_EXERCISE INSTRUCTIONS_
Starting at the first line and ending at the last, output the data exactly.

_LISTED ENTRIES_
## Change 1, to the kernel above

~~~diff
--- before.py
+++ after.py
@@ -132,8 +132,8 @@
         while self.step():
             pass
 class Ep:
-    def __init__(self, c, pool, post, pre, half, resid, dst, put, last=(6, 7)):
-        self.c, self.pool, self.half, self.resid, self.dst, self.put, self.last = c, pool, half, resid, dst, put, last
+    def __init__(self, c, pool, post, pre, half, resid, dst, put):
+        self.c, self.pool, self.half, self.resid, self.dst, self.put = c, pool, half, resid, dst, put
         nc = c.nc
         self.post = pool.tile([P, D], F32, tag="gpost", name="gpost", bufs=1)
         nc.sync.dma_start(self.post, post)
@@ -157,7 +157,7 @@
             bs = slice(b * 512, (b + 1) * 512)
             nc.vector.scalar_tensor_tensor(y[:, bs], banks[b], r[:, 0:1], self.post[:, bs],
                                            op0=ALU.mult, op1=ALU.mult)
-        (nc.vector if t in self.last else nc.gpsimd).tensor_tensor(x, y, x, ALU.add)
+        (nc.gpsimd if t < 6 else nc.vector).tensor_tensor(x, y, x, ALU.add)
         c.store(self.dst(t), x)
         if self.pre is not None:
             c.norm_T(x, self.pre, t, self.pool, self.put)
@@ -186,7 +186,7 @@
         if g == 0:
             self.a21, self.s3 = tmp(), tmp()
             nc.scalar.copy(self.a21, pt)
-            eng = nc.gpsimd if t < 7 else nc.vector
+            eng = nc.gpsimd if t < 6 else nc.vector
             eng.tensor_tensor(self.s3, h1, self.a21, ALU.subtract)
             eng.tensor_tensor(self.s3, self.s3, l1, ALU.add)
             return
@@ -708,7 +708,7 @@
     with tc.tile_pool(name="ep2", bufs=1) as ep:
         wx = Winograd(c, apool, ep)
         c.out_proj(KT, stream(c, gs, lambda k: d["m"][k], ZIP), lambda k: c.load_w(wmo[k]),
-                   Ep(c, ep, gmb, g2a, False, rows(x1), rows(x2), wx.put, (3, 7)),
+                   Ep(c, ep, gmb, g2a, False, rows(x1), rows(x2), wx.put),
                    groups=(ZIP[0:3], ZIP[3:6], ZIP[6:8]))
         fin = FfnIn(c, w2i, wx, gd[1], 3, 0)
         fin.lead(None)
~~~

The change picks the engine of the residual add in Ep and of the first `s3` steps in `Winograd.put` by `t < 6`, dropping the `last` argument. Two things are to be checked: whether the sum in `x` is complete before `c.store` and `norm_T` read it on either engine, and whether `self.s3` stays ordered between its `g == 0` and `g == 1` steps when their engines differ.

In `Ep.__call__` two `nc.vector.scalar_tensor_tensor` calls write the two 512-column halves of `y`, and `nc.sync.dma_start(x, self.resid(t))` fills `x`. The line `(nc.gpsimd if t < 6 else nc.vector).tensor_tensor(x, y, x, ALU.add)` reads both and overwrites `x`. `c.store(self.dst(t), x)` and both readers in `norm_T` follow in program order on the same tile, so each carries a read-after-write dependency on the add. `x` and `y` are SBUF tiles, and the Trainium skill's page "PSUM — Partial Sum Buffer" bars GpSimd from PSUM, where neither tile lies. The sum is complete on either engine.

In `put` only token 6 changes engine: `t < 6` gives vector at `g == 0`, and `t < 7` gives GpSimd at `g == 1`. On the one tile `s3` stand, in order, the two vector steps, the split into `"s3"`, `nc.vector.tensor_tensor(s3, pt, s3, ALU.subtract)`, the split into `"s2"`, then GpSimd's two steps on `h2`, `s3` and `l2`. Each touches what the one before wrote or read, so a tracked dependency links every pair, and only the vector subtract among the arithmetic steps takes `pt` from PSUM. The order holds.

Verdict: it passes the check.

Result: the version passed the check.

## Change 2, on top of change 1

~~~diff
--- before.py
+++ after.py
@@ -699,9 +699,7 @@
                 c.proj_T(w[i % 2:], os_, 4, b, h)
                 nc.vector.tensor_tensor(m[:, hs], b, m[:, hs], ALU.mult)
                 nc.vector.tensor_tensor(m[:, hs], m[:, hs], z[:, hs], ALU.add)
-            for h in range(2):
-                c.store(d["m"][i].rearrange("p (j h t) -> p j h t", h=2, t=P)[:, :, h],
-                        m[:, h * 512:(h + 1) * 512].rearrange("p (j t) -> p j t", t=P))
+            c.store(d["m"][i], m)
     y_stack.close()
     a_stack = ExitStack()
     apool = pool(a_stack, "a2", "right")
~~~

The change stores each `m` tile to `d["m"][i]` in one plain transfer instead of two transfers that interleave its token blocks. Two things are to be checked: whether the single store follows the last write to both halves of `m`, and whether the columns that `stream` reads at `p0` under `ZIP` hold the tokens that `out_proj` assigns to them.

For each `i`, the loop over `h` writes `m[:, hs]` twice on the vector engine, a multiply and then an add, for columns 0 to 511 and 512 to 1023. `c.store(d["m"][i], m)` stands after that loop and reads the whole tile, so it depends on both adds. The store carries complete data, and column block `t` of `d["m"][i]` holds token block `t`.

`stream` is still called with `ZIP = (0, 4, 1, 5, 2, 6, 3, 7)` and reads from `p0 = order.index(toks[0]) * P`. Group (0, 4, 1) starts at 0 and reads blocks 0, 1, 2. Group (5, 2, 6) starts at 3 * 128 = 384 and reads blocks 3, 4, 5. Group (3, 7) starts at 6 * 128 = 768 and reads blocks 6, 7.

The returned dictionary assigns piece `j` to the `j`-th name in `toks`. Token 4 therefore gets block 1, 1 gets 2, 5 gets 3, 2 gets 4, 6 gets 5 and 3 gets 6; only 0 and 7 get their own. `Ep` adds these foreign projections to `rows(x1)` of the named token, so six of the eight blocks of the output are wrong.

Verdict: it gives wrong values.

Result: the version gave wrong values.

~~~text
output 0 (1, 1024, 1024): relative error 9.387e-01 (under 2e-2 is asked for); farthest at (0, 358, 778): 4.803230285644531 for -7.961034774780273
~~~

_TASK RESPONSE_
## Change 1, to the kernel above

~~~diff
--- before.py
+++ after.py
@@ -132,8 +132,8 @@
         while self.step():
             pass
 class Ep:
-    def __init__(self, c, pool, post, pre, half, resid, dst, put, last=(6, 7)):
-        self.c, self.pool, self.half, self.resid, self.dst, self.put, self.last = c, pool, half, resid, dst, put, last
+    def __init__(self, c, pool, post, pre, half, resid, dst, put):
+        self.c, self.pool, self.half, self.resid, self.dst, self.put = c, pool, half, resid, dst, put
         nc = c.nc
         self.post = pool.tile([P, D], F32, tag="gpost", name="gpost", bufs=1)
         nc.sync.dma_start(self.post, post)
@@ -157,7 +157,7 @@
             bs = slice(b * 512, (b + 1) * 512)
             nc.vector.scalar_tensor_tensor(y[:, bs], banks[b], r[:, 0:1], self.post[:, bs],
                                            op0=ALU.mult, op1=ALU.mult)
-        (nc.vector if t in self.last else nc.gpsimd).tensor_tensor(x, y, x, ALU.add)
+        (nc.gpsimd if t < 6 else nc.vector).tensor_tensor(x, y, x, ALU.add)
         c.store(self.dst(t), x)
         if self.pre is not None:
             c.norm_T(x, self.pre, t, self.pool, self.put)
@@ -186,7 +186,7 @@
         if g == 0:
             self.a21, self.s3 = tmp(), tmp()
             nc.scalar.copy(self.a21, pt)
-            eng = nc.gpsimd if t < 7 else nc.vector
+            eng = nc.gpsimd if t < 6 else nc.vector
             eng.tensor_tensor(self.s3, h1, self.a21, ALU.subtract)
             eng.tensor_tensor(self.s3, self.s3, l1, ALU.add)
             return
@@ -708,7 +708,7 @@
     with tc.tile_pool(name="ep2", bufs=1) as ep:
         wx = Winograd(c, apool, ep)
         c.out_proj(KT, stream(c, gs, lambda k: d["m"][k], ZIP), lambda k: c.load_w(wmo[k]),
-                   Ep(c, ep, gmb, g2a, False, rows(x1), rows(x2), wx.put, (3, 7)),
+                   Ep(c, ep, gmb, g2a, False, rows(x1), rows(x2), wx.put),
                    groups=(ZIP[0:3], ZIP[3:6], ZIP[6:8]))
         fin = FfnIn(c, w2i, wx, gd[1], 3, 0)
         fin.lead(None)
~~~

The change picks the engine of the residual add in Ep and of the first `s3` steps in `Winograd.put` by `t < 6`, dropping the `last` argument. Two things are to be checked: whether the sum in `x` is complete before `c.store` and `norm_T` read it on either engine, and whether `self.s3` stays ordered between its `g == 0` and `g == 1` steps when their engines differ.

In `Ep.__call__` two `nc.vector.scalar_tensor_tensor` calls write the two 512-column halves of `y`, and `nc.sync.dma_start(x, self.resid(t))` fills `x`. The line `(nc.gpsimd if t < 6 else nc.vector).tensor_tensor(x, y, x, ALU.add)` reads both and overwrites `x`. `c.store(self.dst(t), x)` and both readers in `norm_T` follow in program order on the same tile, so each carries a read-after-write dependency on the add. `x` and `y` are SBUF tiles, and the Trainium skill's page "PSUM — Partial Sum Buffer" bars GpSimd from PSUM, where neither tile lies. The sum is complete on either engine.

In `put` only token 6 changes engine: `t < 6` gives vector at `g == 0`, and `t < 7` gives GpSimd at `g == 1`. On the one tile `s3` stand, in order, the two vector steps, the split into `"s3"`, `nc.vector.tensor_tensor(s3, pt, s3, ALU.subtract)`, the split into `"s2"`, then GpSimd's two steps on `h2`, `s3` and `l2`. Each touches what the one before wrote or read, so a tracked dependency links every pair, and only the vector subtract among the arithmetic steps takes `pt` from PSUM. The order holds.

Verdict: it passes the check.

Result: the version passed the check.

## Change 2, on top of change 1

~~~diff
--- before.py
+++ after.py
@@ -699,9 +699,7 @@
                 c.proj_T(w[i % 2:], os_, 4, b, h)
                 nc.vector.tensor_tensor(m[:, hs], b, m[:, hs], ALU.mult)
                 nc.vector.tensor_tensor(m[:, hs], m[:, hs], z[:, hs], ALU.add)
-            for h in range(2):
-                c.store(d["m"][i].rearrange("p (j h t) -> p j h t", h=2, t=P)[:, :, h],
-                        m[:, h * 512:(h + 1) * 512].rearrange("p (j t) -> p j t", t=P))
+            c.store(d["m"][i], m)
     y_stack.close()
     a_stack = ExitStack()
     apool = pool(a_stack, "a2", "right")
~~~

The change stores each `m` tile to `d["m"][i]` in one plain transfer instead of two transfers that interleave its token blocks. Two things are to be checked: whether the single store follows the last write to both halves of `m`, and whether the columns that `stream` reads at `p0` under `ZIP` hold the tokens that `out_proj` assigns to them.

For each `i`, the loop over `h` writes `m[:, hs]` twice on the vector engine, a multiply and then an add, for columns 0 to 511 and 512 to 1023. `c.store(d["m"][i], m)` stands after that loop and reads the whole tile, so it depends on both adds. The store carries complete data, and column block `t` of `d["m"][i]` holds token block `t`.

`stream` is still called with `ZIP = (0, 4, 1, 5, 2, 6, 3, 7)` and reads from `p0 = order.index(toks[0]) * P`. Group (0, 4, 1) starts at 0 and reads blocks 0, 1, 2. Group (5, 2, 6) starts at 3 * 128 = 384 and reads blocks 3, 4, 5. Group (3, 7) starts at 6 * 128 = 768 and reads blocks 6, 7.

The returned dictionary assigns piece `j` to the `j`-th name in `toks`. Token 4 therefore gets block 1, 1 gets 2, 5 gets 3, 2 gets 4, 6 gets 5 and 3 gets 6; only 0 and 7 get their own. `Ep` adds these foreign projections to `rows(x1)` of the named token, so six of the eight blocks of the output are wrong.

Verdict: it gives wrong values.

Result: the version gave wrong values.

~~~text
output 0 (1, 1024, 1024): relative error 9.387e-01 (under 2e-2 is asked for); farthest at (0, 358, 778): 4.803230285644531 for -7.961034774780273
~~~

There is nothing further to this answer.